▶ Dataset items
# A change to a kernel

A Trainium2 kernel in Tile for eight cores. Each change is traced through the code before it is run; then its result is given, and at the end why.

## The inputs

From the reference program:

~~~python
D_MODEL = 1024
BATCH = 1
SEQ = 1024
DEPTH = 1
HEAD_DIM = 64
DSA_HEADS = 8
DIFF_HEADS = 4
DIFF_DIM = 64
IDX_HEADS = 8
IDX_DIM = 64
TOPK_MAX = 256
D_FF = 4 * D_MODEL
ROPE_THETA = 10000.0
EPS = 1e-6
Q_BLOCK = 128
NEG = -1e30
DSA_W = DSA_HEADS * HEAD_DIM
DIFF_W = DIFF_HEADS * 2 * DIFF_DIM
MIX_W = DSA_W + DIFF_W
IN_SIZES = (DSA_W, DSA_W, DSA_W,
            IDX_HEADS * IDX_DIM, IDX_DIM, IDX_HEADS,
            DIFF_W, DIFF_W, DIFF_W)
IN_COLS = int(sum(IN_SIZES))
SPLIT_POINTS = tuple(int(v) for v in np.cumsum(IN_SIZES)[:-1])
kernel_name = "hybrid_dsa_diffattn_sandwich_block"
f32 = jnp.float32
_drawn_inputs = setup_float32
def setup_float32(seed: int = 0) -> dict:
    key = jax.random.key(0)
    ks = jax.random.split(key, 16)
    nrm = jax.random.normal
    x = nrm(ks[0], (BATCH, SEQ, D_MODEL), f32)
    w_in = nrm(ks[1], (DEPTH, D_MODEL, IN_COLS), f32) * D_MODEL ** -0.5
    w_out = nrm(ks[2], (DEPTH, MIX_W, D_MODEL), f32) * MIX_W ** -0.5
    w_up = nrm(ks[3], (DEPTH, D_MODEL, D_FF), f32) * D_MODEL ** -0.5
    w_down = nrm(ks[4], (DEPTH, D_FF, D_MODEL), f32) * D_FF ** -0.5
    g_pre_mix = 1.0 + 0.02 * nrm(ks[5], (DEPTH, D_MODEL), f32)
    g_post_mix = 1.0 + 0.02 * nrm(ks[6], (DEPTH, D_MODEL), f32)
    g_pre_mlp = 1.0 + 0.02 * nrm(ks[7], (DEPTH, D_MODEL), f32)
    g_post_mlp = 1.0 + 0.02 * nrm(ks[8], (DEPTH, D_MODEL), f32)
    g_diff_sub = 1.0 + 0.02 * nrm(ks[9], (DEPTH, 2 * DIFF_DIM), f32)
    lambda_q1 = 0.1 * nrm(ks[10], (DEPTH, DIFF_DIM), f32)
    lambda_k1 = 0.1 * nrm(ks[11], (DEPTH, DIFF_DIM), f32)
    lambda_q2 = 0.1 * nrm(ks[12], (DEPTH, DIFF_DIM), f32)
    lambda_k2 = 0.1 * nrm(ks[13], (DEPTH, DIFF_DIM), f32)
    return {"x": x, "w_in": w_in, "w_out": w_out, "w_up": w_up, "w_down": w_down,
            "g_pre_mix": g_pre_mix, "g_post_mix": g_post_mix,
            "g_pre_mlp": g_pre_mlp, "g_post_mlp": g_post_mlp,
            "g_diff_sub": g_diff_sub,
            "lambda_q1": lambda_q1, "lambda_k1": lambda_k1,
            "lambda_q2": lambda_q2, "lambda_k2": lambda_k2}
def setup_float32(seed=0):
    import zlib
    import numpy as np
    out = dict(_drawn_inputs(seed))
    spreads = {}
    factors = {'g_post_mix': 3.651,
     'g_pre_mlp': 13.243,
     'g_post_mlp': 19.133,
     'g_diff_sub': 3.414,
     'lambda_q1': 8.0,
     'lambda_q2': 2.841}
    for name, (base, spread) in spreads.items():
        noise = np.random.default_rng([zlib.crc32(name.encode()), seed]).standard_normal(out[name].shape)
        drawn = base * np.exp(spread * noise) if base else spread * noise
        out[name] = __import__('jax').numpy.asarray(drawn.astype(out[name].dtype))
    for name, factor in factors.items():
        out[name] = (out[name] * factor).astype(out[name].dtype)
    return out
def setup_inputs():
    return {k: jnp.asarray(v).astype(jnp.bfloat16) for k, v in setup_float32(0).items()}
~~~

▶ What the exercise asks
Which lines of the data include "change"? Copy each of them.

▶ Answer
# A change to a kernel
A Trainium2 kernel in Tile for eight cores. Each change is traced through the code before it is run; then its result is given, and at the end why.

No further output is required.